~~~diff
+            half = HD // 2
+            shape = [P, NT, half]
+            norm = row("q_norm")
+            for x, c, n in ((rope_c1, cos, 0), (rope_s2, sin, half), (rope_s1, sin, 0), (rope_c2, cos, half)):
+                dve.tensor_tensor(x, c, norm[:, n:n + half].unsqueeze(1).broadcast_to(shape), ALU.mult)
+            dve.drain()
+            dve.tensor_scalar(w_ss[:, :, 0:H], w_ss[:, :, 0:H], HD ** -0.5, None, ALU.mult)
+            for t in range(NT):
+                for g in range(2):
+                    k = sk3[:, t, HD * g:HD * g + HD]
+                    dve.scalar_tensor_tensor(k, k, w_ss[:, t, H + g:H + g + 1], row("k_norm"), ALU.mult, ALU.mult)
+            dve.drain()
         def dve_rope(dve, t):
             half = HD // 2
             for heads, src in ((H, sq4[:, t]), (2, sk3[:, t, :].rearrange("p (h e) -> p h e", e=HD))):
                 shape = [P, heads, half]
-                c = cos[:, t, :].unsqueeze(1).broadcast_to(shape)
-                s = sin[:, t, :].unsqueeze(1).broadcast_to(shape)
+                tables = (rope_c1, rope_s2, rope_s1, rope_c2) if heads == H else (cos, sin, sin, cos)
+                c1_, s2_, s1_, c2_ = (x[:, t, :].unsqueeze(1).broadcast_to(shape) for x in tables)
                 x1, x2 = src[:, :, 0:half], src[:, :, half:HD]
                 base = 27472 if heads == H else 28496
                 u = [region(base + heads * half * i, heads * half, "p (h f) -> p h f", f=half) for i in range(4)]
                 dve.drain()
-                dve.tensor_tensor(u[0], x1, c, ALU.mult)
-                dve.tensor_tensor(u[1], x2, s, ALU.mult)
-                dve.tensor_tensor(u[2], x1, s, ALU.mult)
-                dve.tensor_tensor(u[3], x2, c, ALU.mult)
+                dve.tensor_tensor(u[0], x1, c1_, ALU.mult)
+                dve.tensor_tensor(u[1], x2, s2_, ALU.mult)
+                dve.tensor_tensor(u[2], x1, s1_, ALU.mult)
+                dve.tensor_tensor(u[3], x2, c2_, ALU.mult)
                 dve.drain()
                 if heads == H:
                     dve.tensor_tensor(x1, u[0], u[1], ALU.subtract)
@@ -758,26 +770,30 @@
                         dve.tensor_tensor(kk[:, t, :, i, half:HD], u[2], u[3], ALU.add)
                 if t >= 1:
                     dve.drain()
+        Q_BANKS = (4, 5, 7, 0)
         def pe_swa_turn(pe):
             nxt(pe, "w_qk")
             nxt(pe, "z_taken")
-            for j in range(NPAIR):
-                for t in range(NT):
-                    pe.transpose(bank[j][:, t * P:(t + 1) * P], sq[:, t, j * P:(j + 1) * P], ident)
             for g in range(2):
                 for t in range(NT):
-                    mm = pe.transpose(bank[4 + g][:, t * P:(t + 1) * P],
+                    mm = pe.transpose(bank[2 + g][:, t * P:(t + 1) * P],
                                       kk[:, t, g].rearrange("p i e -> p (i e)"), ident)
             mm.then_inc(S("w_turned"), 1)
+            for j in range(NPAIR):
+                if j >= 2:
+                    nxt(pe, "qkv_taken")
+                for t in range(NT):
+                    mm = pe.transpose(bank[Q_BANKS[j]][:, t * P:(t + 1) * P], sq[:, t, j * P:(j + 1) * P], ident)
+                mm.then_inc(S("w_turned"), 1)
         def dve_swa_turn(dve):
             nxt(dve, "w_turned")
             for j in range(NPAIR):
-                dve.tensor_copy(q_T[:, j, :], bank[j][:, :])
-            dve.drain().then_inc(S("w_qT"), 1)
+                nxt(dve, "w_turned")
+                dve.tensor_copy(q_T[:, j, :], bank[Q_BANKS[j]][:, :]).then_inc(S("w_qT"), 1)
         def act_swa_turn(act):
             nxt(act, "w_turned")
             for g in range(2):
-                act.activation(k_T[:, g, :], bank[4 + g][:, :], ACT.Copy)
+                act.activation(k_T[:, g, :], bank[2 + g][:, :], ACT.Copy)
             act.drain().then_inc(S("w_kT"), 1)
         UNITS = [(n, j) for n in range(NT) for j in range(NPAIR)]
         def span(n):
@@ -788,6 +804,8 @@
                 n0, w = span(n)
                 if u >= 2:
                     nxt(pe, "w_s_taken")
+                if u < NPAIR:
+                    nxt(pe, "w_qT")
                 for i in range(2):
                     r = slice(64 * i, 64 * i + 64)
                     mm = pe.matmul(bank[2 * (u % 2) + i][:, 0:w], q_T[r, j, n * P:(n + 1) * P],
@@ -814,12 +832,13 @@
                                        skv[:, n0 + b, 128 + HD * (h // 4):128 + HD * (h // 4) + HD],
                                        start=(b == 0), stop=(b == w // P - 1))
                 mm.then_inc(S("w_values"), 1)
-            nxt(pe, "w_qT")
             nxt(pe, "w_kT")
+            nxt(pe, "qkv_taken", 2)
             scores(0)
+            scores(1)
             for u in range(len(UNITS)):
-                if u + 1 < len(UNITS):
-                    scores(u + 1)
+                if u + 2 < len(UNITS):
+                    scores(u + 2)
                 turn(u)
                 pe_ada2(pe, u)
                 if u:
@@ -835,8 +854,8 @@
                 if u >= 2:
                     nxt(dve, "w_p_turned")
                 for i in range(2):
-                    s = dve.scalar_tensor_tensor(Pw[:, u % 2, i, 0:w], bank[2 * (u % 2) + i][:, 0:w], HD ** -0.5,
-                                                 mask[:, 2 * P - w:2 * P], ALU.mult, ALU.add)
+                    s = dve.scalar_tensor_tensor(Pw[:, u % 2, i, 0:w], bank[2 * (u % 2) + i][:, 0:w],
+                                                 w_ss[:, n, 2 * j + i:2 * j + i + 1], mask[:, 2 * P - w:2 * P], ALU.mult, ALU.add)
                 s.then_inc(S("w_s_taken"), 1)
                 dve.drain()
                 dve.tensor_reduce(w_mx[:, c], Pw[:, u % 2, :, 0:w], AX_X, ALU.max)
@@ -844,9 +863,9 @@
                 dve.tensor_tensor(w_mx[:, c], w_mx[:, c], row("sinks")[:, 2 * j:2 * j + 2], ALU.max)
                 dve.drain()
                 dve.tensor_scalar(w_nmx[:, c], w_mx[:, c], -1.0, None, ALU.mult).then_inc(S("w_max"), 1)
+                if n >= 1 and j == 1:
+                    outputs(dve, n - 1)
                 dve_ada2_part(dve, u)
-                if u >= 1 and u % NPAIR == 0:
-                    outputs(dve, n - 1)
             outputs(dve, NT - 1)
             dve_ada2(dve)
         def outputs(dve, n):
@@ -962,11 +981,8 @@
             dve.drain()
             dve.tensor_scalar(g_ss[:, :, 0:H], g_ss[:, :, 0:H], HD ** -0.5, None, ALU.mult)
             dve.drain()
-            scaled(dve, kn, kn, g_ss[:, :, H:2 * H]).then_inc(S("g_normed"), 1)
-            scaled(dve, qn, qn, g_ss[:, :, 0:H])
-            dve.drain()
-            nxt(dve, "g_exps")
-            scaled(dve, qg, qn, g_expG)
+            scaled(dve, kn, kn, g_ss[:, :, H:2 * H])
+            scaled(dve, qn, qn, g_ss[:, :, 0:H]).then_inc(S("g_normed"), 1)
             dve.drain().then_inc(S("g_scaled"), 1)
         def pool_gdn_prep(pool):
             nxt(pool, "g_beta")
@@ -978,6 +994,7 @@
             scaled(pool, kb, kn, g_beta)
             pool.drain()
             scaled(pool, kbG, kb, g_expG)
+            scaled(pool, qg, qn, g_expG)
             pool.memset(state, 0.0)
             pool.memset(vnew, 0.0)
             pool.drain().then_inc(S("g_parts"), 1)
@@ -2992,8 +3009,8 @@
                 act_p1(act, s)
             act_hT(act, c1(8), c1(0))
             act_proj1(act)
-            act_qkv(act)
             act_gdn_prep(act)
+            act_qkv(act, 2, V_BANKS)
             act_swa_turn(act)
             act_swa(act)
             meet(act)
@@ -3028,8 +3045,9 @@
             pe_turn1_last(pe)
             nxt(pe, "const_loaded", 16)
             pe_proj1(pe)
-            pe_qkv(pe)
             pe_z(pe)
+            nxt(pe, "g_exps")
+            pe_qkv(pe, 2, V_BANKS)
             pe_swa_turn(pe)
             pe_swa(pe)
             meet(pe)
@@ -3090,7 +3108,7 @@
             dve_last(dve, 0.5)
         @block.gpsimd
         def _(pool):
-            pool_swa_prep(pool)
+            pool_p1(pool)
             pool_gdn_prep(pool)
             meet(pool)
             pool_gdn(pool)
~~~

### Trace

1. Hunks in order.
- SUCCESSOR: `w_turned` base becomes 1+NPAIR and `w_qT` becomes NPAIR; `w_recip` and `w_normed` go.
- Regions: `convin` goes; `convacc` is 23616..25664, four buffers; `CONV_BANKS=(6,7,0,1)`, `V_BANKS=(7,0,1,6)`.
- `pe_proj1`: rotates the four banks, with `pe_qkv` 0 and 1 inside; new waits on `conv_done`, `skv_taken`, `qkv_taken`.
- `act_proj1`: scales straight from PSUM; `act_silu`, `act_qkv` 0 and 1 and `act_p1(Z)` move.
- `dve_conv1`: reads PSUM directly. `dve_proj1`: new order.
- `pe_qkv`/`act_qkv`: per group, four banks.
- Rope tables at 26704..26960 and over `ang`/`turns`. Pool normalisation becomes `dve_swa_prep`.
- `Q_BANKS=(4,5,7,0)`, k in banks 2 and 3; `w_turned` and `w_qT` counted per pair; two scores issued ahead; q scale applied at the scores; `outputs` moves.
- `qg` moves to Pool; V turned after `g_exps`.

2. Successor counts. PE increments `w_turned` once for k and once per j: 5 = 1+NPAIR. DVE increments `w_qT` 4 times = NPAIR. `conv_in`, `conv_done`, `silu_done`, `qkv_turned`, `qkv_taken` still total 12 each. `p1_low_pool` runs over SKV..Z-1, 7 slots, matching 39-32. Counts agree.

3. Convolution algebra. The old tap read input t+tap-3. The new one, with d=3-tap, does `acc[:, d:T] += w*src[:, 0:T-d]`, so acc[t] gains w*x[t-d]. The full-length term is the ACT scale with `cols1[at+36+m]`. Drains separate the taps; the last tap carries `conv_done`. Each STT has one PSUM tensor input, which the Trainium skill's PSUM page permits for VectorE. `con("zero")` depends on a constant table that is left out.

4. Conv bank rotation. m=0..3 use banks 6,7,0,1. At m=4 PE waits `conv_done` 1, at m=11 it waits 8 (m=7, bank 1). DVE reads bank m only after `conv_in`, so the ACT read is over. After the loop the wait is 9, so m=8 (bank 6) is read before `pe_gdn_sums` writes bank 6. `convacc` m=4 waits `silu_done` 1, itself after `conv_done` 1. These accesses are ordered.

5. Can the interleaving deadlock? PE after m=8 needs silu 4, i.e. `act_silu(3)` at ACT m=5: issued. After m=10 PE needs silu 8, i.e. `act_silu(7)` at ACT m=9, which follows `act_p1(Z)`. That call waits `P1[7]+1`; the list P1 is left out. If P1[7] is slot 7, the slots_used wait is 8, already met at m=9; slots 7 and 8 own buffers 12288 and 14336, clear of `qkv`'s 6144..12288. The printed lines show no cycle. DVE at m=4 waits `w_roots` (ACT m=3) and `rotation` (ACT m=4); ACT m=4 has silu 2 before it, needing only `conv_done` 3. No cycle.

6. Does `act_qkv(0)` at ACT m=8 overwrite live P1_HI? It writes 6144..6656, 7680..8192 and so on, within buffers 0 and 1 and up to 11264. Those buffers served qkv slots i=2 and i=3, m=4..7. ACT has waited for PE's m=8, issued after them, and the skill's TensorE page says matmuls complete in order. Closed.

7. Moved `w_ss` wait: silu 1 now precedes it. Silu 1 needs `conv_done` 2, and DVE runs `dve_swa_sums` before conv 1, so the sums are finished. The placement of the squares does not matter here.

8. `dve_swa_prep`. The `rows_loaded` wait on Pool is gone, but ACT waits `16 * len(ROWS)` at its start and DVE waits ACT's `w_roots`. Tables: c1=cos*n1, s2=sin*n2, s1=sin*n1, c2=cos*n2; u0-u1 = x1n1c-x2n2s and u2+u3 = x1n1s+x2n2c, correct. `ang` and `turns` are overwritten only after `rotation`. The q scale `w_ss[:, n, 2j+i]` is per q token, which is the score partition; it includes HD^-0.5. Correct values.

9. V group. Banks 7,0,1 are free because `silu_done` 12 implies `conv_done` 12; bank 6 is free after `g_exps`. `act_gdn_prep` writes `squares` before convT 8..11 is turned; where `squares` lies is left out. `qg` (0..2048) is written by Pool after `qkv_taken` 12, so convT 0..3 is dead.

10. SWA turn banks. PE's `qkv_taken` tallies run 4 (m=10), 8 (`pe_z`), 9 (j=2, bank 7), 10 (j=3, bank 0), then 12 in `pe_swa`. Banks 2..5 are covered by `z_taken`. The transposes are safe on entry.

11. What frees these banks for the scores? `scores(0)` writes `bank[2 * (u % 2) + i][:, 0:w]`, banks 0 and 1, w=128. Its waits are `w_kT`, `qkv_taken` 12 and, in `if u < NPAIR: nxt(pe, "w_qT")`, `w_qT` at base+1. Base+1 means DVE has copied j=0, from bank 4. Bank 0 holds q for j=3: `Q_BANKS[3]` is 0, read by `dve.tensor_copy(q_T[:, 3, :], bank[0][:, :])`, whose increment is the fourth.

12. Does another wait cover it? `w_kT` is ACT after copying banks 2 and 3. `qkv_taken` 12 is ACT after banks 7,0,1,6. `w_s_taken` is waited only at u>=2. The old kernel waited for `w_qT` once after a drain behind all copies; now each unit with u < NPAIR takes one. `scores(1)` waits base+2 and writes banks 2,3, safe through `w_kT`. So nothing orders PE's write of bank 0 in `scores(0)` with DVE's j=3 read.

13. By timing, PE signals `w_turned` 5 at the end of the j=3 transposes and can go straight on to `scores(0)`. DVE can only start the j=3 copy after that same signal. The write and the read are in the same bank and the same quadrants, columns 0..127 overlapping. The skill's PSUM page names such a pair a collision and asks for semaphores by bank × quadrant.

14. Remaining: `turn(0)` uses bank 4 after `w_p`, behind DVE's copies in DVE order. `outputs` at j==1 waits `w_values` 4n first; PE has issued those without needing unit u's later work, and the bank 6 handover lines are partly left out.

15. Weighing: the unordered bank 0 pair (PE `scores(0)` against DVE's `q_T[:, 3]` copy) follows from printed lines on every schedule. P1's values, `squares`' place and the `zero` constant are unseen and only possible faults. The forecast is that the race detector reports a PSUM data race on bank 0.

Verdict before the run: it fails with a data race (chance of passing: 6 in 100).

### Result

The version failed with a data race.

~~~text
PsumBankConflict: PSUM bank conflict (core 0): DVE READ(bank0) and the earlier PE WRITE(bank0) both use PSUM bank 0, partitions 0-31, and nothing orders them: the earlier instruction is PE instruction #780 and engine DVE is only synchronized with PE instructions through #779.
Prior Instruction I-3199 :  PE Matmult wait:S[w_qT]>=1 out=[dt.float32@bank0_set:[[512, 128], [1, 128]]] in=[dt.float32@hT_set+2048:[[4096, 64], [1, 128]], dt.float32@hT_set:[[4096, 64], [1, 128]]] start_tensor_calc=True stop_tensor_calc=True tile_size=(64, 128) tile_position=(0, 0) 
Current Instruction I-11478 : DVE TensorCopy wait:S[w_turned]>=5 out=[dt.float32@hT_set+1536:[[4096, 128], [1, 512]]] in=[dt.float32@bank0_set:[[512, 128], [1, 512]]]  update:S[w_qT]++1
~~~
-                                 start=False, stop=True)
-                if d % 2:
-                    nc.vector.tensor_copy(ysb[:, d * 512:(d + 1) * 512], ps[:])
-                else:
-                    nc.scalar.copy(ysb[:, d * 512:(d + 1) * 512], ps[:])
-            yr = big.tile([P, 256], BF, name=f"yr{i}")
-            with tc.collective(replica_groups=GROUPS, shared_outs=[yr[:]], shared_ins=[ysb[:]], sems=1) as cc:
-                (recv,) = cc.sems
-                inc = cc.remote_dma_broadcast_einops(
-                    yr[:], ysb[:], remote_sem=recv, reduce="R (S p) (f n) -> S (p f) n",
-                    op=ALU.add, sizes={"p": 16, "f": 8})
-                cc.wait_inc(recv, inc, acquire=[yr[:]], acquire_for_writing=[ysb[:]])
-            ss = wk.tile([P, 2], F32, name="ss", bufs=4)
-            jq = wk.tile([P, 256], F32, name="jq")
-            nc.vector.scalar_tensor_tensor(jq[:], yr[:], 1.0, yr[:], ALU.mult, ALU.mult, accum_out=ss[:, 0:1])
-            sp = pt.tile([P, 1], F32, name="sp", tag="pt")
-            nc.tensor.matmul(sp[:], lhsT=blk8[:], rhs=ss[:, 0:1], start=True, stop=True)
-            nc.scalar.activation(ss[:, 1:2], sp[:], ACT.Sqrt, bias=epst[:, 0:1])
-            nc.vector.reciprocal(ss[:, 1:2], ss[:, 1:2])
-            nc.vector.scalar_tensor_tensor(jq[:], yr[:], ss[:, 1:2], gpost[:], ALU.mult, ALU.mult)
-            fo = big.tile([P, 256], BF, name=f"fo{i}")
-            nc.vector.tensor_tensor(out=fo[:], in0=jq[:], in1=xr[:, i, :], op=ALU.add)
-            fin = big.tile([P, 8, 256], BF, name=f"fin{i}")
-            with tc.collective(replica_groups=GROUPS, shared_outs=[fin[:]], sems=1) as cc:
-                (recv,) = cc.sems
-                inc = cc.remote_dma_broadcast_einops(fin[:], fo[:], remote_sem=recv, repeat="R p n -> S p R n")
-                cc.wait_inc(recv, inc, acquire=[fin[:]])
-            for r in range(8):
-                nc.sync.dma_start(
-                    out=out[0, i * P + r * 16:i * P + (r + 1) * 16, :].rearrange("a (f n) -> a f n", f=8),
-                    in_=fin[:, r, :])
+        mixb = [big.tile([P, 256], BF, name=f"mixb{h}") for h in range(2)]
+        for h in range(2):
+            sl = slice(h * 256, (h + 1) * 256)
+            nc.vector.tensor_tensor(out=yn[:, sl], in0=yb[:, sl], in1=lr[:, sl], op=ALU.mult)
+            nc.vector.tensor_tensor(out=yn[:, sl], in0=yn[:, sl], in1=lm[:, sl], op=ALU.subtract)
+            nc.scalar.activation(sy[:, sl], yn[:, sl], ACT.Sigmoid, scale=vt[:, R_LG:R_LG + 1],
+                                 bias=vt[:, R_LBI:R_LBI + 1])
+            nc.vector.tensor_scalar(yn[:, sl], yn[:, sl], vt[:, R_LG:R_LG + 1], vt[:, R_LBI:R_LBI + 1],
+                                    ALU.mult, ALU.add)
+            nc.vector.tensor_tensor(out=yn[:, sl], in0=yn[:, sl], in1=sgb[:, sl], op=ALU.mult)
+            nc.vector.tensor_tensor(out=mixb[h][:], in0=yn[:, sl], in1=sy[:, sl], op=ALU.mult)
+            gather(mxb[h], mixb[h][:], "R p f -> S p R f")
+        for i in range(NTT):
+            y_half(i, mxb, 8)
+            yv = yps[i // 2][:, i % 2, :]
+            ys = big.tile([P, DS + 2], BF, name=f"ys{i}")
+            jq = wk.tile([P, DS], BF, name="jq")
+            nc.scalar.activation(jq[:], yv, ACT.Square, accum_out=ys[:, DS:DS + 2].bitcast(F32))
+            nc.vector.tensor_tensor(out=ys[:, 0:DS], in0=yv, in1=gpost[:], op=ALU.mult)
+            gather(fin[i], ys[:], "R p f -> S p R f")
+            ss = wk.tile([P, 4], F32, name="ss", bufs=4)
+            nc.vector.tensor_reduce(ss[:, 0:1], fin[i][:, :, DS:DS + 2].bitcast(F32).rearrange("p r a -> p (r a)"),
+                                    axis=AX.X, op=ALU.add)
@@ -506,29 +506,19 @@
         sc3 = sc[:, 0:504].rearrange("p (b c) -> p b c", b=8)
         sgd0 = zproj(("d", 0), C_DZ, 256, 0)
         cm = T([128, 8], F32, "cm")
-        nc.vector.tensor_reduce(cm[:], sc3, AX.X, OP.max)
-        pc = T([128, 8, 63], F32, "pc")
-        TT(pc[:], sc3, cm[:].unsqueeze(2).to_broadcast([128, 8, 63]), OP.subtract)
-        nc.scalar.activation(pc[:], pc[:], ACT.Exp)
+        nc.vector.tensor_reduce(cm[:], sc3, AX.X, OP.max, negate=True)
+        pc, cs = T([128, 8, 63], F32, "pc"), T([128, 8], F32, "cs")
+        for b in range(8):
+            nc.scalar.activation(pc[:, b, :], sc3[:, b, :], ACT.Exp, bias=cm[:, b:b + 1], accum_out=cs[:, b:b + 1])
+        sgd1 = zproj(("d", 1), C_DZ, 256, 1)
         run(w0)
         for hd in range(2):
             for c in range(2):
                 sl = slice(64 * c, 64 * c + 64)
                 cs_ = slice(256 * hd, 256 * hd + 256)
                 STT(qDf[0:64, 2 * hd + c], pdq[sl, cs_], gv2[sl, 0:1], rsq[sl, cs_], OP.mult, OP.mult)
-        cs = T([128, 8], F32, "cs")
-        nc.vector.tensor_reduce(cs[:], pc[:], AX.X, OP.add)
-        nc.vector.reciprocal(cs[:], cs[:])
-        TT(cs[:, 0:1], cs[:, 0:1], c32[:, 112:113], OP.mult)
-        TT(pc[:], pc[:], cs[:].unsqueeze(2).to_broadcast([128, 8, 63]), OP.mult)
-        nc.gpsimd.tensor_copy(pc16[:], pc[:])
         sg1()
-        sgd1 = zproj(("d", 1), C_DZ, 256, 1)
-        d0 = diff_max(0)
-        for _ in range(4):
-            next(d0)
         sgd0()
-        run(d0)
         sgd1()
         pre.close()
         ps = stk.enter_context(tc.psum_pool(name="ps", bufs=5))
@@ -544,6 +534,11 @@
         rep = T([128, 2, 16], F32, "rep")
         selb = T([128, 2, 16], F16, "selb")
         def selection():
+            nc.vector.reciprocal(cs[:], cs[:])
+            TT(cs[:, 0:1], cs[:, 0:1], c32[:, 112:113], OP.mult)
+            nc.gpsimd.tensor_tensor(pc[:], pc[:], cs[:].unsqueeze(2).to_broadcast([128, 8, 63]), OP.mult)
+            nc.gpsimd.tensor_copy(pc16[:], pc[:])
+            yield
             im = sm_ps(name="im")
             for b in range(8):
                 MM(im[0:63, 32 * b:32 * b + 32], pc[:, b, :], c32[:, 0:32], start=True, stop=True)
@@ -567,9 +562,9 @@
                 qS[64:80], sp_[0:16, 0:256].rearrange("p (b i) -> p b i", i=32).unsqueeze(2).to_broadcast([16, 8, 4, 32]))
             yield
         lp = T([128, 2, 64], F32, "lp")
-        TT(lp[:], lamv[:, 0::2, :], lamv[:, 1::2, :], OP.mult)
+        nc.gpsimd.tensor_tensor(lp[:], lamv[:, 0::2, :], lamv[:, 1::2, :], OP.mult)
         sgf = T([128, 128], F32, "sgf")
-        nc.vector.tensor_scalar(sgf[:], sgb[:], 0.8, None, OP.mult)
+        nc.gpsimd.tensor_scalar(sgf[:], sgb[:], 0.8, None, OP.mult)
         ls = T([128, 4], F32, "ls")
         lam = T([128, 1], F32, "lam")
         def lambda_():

--------

Copy every line above that holds the word "orders".

**RESPONSE**
12. Does another wait cover it? `w_kT` is ACT after copying banks 2 and 3. `qkv_taken` 12 is ACT after banks 7,0,1,6. `w_s_taken` is waited only at u>=2. The old kernel waited for `w_qT` once after a drain behind all copies; now each unit with u < NPAIR takes one. `scores(1)` waits base+2 and writes banks 2,3, safe through `w_kT`. So nothing orders PE's write of bank 0 in `scores(0)` with DVE's j=3 read.
PsumBankConflict: PSUM bank conflict (core 0): DVE READ(bank0) and the earlier PE WRITE(bank0) both use PSUM bank 0, partitions 0-31, and nothing orders them: the earlier instruction is PE instruction #780 and engine DVE is only synchronized with PE instructions through #779.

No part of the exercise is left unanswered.